BEGIN Provided data

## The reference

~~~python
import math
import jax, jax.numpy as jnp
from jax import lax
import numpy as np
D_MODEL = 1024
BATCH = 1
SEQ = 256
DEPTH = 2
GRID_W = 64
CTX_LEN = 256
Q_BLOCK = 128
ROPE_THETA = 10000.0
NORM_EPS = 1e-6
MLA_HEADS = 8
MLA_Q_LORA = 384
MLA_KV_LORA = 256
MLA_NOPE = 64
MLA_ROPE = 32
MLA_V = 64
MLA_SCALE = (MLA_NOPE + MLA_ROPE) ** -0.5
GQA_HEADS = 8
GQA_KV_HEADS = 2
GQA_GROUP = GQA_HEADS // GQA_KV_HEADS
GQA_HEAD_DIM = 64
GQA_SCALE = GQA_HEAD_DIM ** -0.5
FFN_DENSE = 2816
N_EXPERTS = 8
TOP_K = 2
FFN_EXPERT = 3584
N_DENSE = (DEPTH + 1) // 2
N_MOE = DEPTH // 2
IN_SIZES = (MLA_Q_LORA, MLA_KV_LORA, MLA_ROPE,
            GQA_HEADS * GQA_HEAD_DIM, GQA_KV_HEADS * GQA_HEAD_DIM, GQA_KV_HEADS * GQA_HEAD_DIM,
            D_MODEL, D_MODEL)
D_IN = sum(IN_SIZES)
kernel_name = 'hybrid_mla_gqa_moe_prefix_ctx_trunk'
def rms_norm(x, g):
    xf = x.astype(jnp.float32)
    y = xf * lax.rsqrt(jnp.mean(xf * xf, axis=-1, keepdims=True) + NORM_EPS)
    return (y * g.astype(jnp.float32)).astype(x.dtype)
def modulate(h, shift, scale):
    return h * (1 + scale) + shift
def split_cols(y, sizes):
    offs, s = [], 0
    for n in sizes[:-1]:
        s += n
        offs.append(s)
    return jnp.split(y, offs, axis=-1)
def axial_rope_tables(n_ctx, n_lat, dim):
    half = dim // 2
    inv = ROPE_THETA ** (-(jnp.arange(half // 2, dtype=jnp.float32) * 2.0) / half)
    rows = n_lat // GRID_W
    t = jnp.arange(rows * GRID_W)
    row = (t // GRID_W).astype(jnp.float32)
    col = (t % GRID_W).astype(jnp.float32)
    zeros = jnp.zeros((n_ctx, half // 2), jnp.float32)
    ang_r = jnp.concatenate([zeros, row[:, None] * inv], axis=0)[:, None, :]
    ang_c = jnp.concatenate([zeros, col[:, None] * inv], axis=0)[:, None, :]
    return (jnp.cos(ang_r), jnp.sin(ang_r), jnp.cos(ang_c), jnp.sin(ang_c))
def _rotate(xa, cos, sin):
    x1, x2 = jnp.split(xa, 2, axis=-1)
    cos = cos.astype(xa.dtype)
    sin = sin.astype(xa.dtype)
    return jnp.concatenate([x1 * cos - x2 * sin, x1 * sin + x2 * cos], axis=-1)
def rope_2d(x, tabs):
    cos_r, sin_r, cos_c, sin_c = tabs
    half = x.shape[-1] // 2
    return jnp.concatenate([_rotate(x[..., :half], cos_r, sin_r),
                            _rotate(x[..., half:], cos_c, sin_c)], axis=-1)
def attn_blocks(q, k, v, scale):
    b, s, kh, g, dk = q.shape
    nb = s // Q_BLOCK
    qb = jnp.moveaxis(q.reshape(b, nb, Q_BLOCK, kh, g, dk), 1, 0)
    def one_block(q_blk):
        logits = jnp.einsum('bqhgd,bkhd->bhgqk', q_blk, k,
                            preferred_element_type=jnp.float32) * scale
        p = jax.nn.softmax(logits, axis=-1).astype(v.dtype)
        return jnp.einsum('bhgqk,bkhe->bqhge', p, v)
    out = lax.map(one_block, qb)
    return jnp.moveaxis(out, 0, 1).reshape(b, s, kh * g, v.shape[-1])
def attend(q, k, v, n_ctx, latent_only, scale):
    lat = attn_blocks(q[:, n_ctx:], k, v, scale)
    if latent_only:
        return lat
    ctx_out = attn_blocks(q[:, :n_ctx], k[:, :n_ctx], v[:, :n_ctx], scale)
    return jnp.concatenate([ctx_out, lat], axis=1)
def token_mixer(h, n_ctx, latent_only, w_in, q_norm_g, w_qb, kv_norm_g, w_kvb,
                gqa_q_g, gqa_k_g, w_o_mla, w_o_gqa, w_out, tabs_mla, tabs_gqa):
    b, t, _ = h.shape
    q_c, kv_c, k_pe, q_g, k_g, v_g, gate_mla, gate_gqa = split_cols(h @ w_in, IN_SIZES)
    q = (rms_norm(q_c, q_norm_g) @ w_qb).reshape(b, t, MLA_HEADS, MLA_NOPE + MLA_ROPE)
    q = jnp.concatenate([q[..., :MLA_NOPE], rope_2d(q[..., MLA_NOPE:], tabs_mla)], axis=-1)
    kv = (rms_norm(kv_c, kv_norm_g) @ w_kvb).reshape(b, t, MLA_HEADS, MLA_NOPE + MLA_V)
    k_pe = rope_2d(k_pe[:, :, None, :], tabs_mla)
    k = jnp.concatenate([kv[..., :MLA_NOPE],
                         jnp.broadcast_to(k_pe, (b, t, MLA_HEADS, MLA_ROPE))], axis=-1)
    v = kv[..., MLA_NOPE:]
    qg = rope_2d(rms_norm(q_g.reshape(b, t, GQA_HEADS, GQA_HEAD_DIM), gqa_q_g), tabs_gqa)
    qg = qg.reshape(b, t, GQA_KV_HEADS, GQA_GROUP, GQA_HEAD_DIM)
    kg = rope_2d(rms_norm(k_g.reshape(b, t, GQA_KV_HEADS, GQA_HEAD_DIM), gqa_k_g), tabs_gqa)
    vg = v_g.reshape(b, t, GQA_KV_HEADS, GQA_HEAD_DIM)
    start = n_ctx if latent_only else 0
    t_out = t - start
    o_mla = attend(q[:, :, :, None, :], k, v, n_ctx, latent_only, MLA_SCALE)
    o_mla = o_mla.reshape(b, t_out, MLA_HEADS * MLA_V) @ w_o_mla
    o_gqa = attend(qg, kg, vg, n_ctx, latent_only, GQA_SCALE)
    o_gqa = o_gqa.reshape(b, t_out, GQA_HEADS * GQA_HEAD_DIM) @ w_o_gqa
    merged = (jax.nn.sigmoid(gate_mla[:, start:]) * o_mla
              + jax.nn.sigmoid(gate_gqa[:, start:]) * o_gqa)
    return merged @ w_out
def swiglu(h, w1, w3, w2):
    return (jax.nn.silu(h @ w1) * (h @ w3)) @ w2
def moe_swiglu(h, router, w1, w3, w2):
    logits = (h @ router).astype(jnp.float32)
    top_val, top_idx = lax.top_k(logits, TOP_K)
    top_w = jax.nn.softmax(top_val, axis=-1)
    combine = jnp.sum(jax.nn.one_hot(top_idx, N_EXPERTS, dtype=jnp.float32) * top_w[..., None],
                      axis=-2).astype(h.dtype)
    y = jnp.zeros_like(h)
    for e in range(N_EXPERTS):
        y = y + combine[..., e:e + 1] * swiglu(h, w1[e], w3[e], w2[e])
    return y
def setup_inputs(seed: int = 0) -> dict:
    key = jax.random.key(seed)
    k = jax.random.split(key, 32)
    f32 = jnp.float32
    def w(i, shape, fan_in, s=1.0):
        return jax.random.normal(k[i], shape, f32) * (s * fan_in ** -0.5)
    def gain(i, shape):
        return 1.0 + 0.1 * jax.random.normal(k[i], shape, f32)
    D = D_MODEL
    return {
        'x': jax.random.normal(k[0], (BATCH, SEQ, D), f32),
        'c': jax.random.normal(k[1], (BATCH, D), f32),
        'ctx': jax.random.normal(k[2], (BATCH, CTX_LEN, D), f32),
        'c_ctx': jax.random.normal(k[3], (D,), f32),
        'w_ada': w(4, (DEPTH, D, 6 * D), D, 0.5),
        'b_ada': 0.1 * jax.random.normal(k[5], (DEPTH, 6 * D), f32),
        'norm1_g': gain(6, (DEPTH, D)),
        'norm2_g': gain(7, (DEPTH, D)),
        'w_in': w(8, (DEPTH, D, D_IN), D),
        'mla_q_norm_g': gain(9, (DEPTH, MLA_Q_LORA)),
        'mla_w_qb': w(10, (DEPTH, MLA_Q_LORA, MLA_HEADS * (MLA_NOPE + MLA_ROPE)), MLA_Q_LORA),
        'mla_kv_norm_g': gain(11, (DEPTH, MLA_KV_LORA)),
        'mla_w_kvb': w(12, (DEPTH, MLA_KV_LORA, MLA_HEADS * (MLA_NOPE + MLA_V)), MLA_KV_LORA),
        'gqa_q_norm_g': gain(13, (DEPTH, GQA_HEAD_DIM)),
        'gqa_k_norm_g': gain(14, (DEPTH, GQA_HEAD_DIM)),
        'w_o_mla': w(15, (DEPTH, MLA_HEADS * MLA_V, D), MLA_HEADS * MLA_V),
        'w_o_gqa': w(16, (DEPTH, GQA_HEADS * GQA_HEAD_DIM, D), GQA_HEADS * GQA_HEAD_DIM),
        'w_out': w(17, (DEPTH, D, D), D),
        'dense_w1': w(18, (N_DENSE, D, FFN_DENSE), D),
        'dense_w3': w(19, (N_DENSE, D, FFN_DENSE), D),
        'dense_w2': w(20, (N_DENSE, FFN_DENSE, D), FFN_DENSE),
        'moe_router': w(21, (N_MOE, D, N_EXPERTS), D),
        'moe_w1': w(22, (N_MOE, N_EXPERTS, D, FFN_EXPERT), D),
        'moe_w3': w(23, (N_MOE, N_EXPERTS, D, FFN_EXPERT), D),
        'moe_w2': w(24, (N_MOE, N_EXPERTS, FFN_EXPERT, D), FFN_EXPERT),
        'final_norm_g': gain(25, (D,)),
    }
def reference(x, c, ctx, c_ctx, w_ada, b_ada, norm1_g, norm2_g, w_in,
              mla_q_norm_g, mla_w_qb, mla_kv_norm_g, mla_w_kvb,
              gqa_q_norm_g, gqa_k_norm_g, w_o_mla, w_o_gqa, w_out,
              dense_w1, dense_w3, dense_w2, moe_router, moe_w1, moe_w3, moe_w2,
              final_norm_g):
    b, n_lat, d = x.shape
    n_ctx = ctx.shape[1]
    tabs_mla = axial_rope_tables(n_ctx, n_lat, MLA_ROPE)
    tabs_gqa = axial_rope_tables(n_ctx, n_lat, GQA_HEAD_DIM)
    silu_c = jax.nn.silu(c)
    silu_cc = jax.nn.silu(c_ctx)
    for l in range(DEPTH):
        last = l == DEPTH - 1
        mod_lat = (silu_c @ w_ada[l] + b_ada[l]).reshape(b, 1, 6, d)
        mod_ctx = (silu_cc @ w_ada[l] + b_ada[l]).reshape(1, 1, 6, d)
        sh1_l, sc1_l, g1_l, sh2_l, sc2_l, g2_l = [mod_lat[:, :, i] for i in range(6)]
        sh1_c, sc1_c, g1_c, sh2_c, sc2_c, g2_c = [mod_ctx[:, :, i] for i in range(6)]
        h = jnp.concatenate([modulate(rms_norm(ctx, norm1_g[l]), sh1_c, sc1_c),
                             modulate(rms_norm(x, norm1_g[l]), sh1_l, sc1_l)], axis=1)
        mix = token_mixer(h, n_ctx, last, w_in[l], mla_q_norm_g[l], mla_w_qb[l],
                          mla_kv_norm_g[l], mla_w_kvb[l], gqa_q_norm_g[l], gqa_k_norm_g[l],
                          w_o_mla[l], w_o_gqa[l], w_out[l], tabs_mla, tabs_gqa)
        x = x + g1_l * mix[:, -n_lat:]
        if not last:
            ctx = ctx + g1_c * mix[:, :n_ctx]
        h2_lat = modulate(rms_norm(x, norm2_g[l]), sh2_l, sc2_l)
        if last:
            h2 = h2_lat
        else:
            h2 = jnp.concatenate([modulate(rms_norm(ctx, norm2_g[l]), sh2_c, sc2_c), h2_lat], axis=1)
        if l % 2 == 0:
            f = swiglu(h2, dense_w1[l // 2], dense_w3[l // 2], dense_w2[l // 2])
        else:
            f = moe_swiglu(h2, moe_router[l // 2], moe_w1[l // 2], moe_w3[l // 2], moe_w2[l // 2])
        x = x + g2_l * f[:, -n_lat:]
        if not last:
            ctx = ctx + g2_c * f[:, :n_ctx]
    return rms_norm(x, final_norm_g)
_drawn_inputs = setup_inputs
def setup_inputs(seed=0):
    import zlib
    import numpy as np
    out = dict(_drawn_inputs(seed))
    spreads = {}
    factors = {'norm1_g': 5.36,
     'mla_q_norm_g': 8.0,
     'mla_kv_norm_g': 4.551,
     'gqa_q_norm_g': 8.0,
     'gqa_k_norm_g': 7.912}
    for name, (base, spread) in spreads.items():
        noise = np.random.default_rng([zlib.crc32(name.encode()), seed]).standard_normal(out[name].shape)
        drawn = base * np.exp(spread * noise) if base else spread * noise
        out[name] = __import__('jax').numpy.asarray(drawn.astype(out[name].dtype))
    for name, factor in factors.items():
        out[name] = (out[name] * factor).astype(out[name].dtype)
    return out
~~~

END Provided data

* Assignment:
From the records above, transcribe exactly the run of lines that opens with the line holding "y = xf * lax.rsqrt(jnp.mean(xf" and closes with the line holding "offs, s = [], 0", both included.

* Answer space:
    y = xf * lax.rsqrt(jnp.mean(xf * xf, axis=-1, keepdims=True) + NORM_EPS)
    return (y * g.astype(jnp.float32)).astype(x.dtype)
def modulate(h, shift, scale):
    return h * (1 + scale) + shift
def split_cols(y, sizes):
    offs, s = [], 0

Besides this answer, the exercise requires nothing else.